**Requirement:** Examine the entries and show every line in which the word "mean" is found.

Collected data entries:
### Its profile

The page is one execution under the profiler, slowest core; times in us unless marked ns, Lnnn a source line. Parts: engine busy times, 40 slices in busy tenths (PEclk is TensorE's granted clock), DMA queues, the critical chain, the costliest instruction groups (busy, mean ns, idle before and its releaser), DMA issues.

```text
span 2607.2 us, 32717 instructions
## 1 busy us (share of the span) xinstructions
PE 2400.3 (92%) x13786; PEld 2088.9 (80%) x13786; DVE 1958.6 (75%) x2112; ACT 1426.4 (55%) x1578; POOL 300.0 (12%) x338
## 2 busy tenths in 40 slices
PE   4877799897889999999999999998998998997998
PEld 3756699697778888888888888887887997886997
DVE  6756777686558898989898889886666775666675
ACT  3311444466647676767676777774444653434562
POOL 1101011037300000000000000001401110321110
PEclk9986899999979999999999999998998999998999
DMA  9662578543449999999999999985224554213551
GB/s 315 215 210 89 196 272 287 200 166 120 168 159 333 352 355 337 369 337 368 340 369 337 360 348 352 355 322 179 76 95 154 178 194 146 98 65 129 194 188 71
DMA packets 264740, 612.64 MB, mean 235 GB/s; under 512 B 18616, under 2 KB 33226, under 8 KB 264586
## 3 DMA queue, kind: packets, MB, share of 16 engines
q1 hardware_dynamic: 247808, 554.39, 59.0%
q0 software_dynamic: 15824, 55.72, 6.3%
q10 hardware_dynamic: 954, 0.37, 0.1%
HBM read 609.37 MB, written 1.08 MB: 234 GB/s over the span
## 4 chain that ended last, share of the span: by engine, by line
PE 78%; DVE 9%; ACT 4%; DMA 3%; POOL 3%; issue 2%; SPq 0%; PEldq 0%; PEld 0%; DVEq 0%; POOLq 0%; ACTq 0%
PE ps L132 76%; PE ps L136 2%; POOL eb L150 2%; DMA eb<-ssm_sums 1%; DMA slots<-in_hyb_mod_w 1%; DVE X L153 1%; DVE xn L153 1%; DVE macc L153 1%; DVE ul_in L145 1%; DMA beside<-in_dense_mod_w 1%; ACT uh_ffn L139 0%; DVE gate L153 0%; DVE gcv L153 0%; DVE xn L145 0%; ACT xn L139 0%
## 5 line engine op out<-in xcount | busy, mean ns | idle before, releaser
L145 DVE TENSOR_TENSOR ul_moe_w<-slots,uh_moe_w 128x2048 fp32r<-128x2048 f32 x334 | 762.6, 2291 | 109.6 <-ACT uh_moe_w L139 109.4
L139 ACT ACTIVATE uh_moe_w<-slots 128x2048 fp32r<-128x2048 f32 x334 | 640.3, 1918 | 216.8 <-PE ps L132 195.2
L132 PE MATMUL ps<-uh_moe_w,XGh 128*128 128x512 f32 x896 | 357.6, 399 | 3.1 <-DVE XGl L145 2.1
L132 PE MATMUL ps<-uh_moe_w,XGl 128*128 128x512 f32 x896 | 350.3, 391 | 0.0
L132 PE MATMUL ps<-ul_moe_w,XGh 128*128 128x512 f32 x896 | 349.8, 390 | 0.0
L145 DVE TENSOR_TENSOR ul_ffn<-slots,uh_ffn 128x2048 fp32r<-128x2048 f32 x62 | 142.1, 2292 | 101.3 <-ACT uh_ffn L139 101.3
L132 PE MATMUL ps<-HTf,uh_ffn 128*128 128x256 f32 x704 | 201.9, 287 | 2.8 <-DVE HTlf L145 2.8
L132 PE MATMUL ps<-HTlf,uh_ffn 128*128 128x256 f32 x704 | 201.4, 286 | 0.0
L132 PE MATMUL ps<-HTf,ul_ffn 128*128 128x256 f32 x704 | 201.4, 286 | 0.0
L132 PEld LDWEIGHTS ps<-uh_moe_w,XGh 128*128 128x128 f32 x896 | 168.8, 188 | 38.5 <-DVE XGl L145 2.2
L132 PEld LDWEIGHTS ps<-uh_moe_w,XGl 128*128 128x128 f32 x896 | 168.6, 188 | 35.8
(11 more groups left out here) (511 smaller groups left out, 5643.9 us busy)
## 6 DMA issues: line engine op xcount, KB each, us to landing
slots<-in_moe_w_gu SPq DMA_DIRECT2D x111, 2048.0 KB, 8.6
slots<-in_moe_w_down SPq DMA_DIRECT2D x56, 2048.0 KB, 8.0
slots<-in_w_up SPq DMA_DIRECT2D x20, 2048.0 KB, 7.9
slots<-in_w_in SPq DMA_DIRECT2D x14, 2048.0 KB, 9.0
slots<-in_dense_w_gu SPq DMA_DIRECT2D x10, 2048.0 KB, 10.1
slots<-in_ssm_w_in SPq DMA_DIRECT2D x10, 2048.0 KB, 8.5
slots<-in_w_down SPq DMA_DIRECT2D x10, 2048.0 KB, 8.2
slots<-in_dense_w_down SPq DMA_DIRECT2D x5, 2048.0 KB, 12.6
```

**Answer space:**
The page is one execution under the profiler, slowest core; times in us unless marked ns, Lnnn a source line. Parts: engine busy times, 40 slices in busy tenths (PEclk is TensorE's granted clock), DMA queues, the critical chain, the costliest instruction groups (busy, mean ns, idle before and its releaser), DMA issues.
DMA packets 264740, 612.64 MB, mean 235 GB/s; under 512 B 18616, under 2 KB 33226, under 8 KB 264586
## 5 line engine op out<-in xcount | busy, mean ns | idle before, releaser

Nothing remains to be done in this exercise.